Data entries:

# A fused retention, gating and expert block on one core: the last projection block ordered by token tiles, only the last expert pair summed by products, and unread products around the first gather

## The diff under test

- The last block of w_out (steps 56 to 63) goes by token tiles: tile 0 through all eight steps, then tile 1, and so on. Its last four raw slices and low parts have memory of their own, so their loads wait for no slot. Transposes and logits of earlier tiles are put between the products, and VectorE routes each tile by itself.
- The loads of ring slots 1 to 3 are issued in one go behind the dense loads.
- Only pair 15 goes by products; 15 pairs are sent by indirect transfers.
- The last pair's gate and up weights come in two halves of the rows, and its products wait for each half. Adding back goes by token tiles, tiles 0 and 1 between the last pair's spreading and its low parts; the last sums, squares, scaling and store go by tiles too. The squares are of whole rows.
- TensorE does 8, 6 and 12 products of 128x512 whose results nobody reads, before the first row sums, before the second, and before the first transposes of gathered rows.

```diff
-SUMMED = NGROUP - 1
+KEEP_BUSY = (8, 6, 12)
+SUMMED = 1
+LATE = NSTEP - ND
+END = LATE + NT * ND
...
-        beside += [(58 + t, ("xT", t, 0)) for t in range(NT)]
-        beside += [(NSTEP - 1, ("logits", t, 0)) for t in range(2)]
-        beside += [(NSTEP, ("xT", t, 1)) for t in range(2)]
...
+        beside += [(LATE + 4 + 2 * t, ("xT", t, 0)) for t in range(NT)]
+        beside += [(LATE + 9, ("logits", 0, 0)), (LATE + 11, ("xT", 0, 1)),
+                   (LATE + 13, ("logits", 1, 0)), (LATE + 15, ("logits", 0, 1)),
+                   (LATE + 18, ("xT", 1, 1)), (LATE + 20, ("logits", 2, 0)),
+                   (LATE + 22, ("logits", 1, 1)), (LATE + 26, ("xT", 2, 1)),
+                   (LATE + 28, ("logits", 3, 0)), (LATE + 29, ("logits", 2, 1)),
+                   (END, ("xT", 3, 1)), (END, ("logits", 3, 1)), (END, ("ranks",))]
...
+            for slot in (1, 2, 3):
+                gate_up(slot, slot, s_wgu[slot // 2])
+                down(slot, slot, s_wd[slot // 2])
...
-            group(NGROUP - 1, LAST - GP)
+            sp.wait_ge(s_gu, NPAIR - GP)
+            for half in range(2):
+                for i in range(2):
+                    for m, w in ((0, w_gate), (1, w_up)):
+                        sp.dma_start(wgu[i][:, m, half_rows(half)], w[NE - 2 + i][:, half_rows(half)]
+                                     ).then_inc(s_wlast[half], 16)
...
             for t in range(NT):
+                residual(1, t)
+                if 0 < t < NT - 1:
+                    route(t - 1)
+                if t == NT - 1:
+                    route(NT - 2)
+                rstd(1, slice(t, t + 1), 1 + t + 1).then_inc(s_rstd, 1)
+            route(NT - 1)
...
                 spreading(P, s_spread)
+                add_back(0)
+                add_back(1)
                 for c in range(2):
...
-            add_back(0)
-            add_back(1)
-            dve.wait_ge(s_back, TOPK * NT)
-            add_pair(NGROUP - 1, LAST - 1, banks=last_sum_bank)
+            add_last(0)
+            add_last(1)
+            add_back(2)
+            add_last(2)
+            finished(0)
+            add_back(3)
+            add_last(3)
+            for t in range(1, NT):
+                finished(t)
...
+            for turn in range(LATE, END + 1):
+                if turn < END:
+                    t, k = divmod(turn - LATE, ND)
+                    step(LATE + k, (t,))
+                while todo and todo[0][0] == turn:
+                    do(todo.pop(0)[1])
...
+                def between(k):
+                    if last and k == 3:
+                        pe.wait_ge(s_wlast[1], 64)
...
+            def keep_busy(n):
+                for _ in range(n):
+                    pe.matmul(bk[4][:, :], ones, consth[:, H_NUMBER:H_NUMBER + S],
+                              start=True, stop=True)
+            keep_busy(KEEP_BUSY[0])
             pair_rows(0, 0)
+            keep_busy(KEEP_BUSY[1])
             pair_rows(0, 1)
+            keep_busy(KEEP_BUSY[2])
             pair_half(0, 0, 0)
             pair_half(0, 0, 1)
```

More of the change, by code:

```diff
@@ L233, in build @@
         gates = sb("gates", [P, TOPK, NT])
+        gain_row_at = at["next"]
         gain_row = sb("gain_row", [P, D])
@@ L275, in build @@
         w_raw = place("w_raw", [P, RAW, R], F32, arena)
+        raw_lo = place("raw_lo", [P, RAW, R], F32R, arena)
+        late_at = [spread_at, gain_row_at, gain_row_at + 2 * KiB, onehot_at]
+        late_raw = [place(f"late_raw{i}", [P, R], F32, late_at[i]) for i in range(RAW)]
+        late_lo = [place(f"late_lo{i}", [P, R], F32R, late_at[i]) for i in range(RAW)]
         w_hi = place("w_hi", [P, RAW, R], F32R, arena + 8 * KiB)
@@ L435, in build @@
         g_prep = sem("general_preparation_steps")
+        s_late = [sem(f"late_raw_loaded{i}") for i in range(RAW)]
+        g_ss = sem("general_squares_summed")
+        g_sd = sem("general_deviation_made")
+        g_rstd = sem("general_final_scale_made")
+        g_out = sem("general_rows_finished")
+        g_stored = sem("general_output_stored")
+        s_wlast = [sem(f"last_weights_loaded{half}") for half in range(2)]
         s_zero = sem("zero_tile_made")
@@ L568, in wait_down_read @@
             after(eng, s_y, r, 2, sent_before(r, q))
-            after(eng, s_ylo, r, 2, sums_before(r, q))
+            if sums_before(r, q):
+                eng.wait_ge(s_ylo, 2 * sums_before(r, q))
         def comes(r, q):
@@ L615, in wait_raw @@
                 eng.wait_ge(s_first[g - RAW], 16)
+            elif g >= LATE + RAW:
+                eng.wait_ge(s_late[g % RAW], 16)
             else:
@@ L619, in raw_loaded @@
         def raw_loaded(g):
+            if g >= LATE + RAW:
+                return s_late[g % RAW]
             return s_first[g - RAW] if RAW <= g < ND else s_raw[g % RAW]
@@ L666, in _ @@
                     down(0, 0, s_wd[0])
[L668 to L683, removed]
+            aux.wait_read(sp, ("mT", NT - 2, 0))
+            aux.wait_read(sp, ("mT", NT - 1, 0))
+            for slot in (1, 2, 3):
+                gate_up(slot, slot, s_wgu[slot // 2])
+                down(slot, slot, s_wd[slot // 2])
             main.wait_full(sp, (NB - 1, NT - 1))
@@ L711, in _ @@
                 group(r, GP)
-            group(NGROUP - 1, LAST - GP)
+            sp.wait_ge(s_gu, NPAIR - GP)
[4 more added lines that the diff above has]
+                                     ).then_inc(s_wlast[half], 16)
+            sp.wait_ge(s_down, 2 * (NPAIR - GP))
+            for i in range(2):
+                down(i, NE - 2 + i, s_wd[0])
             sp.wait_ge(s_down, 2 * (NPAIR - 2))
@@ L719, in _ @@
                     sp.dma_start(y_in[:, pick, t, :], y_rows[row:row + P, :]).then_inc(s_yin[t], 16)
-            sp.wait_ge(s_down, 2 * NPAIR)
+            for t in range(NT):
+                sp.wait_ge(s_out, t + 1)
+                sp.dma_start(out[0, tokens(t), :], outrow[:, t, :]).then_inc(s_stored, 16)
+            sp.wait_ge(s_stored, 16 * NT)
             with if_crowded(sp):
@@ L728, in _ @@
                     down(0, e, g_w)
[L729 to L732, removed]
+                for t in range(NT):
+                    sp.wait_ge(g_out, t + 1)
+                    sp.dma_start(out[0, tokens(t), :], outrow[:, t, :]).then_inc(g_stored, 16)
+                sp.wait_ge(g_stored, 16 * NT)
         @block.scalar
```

◆ **ACTION ITEM**
Return the records given above in their entirety, word for word.

◆ **WRITTEN ANSWER**
# A fused retention, gating and expert block on one core: the last projection block ordered by token tiles, only the last expert pair summed by products, and unread products around the first gather

## The diff under test

- The last block of w_out (steps 56 to 63) goes by token tiles: tile 0 through all eight steps, then tile 1, and so on. Its last four raw slices and low parts have memory of their own, so their loads wait for no slot. Transposes and logits of earlier tiles are put between the products, and VectorE routes each tile by itself.
- The loads of ring slots 1 to 3 are issued in one go behind the dense loads.
- Only pair 15 goes by products; 15 pairs are sent by indirect transfers.
- The last pair's gate and up weights come in two halves of the rows, and its products wait for each half. Adding back goes by token tiles, tiles 0 and 1 between the last pair's spreading and its low parts; the last sums, squares, scaling and store go by tiles too. The squares are of whole rows.
- TensorE does 8, 6 and 12 products of 128x512 whose results nobody reads, before the first row sums, before the second, and before the first transposes of gathered rows.

```diff
-SUMMED = NGROUP - 1
+KEEP_BUSY = (8, 6, 12)
+SUMMED = 1
+LATE = NSTEP - ND
+END = LATE + NT * ND
...
-        beside += [(58 + t, ("xT", t, 0)) for t in range(NT)]
-        beside += [(NSTEP - 1, ("logits", t, 0)) for t in range(2)]
-        beside += [(NSTEP, ("xT", t, 1)) for t in range(2)]
...
+        beside += [(LATE + 4 + 2 * t, ("xT", t, 0)) for t in range(NT)]
+        beside += [(LATE + 9, ("logits", 0, 0)), (LATE + 11, ("xT", 0, 1)),
+                   (LATE + 13, ("logits", 1, 0)), (LATE + 15, ("logits", 0, 1)),
+                   (LATE + 18, ("xT", 1, 1)), (LATE + 20, ("logits", 2, 0)),
+                   (LATE + 22, ("logits", 1, 1)), (LATE + 26, ("xT", 2, 1)),
+                   (LATE + 28, ("logits", 3, 0)), (LATE + 29, ("logits", 2, 1)),
+                   (END, ("xT", 3, 1)), (END, ("logits", 3, 1)), (END, ("ranks",))]
...
+            for slot in (1, 2, 3):
+                gate_up(slot, slot, s_wgu[slot // 2])
+                down(slot, slot, s_wd[slot // 2])
...
-            group(NGROUP - 1, LAST - GP)
+            sp.wait_ge(s_gu, NPAIR - GP)
+            for half in range(2):
+                for i in range(2):
+                    for m, w in ((0, w_gate), (1, w_up)):
+                        sp.dma_start(wgu[i][:, m, half_rows(half)], w[NE - 2 + i][:, half_rows(half)]
+                                     ).then_inc(s_wlast[half], 16)
...
             for t in range(NT):
+                residual(1, t)
+                if 0 < t < NT - 1:
+                    route(t - 1)
+                if t == NT - 1:
+                    route(NT - 2)
+                rstd(1, slice(t, t + 1), 1 + t + 1).then_inc(s_rstd, 1)
+            route(NT - 1)
...
                 spreading(P, s_spread)
+                add_back(0)
+                add_back(1)
                 for c in range(2):
...
-            add_back(0)
-            add_back(1)
-            dve.wait_ge(s_back, TOPK * NT)
-            add_pair(NGROUP - 1, LAST - 1, banks=last_sum_bank)
+            add_last(0)
+            add_last(1)
+            add_back(2)
+            add_last(2)
+            finished(0)
+            add_back(3)
+            add_last(3)
+            for t in range(1, NT):
+                finished(t)
...
+            for turn in range(LATE, END + 1):
+                if turn < END:
+                    t, k = divmod(turn - LATE, ND)
+                    step(LATE + k, (t,))
+                while todo and todo[0][0] == turn:
+                    do(todo.pop(0)[1])
...
+                def between(k):
+                    if last and k == 3:
+                        pe.wait_ge(s_wlast[1], 64)
...
+            def keep_busy(n):
+                for _ in range(n):
+                    pe.matmul(bk[4][:, :], ones, consth[:, H_NUMBER:H_NUMBER + S],
+                              start=True, stop=True)
+            keep_busy(KEEP_BUSY[0])
             pair_rows(0, 0)
+            keep_busy(KEEP_BUSY[1])
             pair_rows(0, 1)
+            keep_busy(KEEP_BUSY[2])
             pair_half(0, 0, 0)
             pair_half(0, 0, 1)
```

More of the change, by code:

```diff
@@ L233, in build @@
         gates = sb("gates", [P, TOPK, NT])
+        gain_row_at = at["next"]
         gain_row = sb("gain_row", [P, D])
@@ L275, in build @@
         w_raw = place("w_raw", [P, RAW, R], F32, arena)
+        raw_lo = place("raw_lo", [P, RAW, R], F32R, arena)
+        late_at = [spread_at, gain_row_at, gain_row_at + 2 * KiB, onehot_at]
+        late_raw = [place(f"late_raw{i}", [P, R], F32, late_at[i]) for i in range(RAW)]
+        late_lo = [place(f"late_lo{i}", [P, R], F32R, late_at[i]) for i in range(RAW)]
         w_hi = place("w_hi", [P, RAW, R], F32R, arena + 8 * KiB)
@@ L435, in build @@
         g_prep = sem("general_preparation_steps")
+        s_late = [sem(f"late_raw_loaded{i}") for i in range(RAW)]
+        g_ss = sem("general_squares_summed")
+        g_sd = sem("general_deviation_made")
+        g_rstd = sem("general_final_scale_made")
+        g_out = sem("general_rows_finished")
+        g_stored = sem("general_output_stored")
+        s_wlast = [sem(f"last_weights_loaded{half}") for half in range(2)]
         s_zero = sem("zero_tile_made")
@@ L568, in wait_down_read @@
             after(eng, s_y, r, 2, sent_before(r, q))
-            after(eng, s_ylo, r, 2, sums_before(r, q))
+            if sums_before(r, q):
+                eng.wait_ge(s_ylo, 2 * sums_before(r, q))
         def comes(r, q):
@@ L615, in wait_raw @@
                 eng.wait_ge(s_first[g - RAW], 16)
+            elif g >= LATE + RAW:
+                eng.wait_ge(s_late[g % RAW], 16)
             else:
@@ L619, in raw_loaded @@
         def raw_loaded(g):
+            if g >= LATE + RAW:
+                return s_late[g % RAW]
             return s_first[g - RAW] if RAW <= g < ND else s_raw[g % RAW]
@@ L666, in _ @@
                     down(0, 0, s_wd[0])
[L668 to L683, removed]
+            aux.wait_read(sp, ("mT", NT - 2, 0))
+            aux.wait_read(sp, ("mT", NT - 1, 0))
+            for slot in (1, 2, 3):
+                gate_up(slot, slot, s_wgu[slot // 2])
+                down(slot, slot, s_wd[slot // 2])
             main.wait_full(sp, (NB - 1, NT - 1))
@@ L711, in _ @@
                 group(r, GP)
-            group(NGROUP - 1, LAST - GP)
+            sp.wait_ge(s_gu, NPAIR - GP)
[4 more added lines that the diff above has]
+                                     ).then_inc(s_wlast[half], 16)
+            sp.wait_ge(s_down, 2 * (NPAIR - GP))
+            for i in range(2):
+                down(i, NE - 2 + i, s_wd[0])
             sp.wait_ge(s_down, 2 * (NPAIR - 2))
@@ L719, in _ @@
                     sp.dma_start(y_in[:, pick, t, :], y_rows[row:row + P, :]).then_inc(s_yin[t], 16)
-            sp.wait_ge(s_down, 2 * NPAIR)
+            for t in range(NT):
+                sp.wait_ge(s_out, t + 1)
+                sp.dma_start(out[0, tokens(t), :], outrow[:, t, :]).then_inc(s_stored, 16)
+            sp.wait_ge(s_stored, 16 * NT)
             with if_crowded(sp):
@@ L728, in _ @@
                     down(0, e, g_w)
[L729 to L732, removed]
+                for t in range(NT):
+                    sp.wait_ge(g_out, t + 1)
+                    sp.dma_start(out[0, tokens(t), :], outrow[:, t, :]).then_inc(g_stored, 16)
+                sp.wait_ge(g_stored, 16 * NT)
         @block.scalar
```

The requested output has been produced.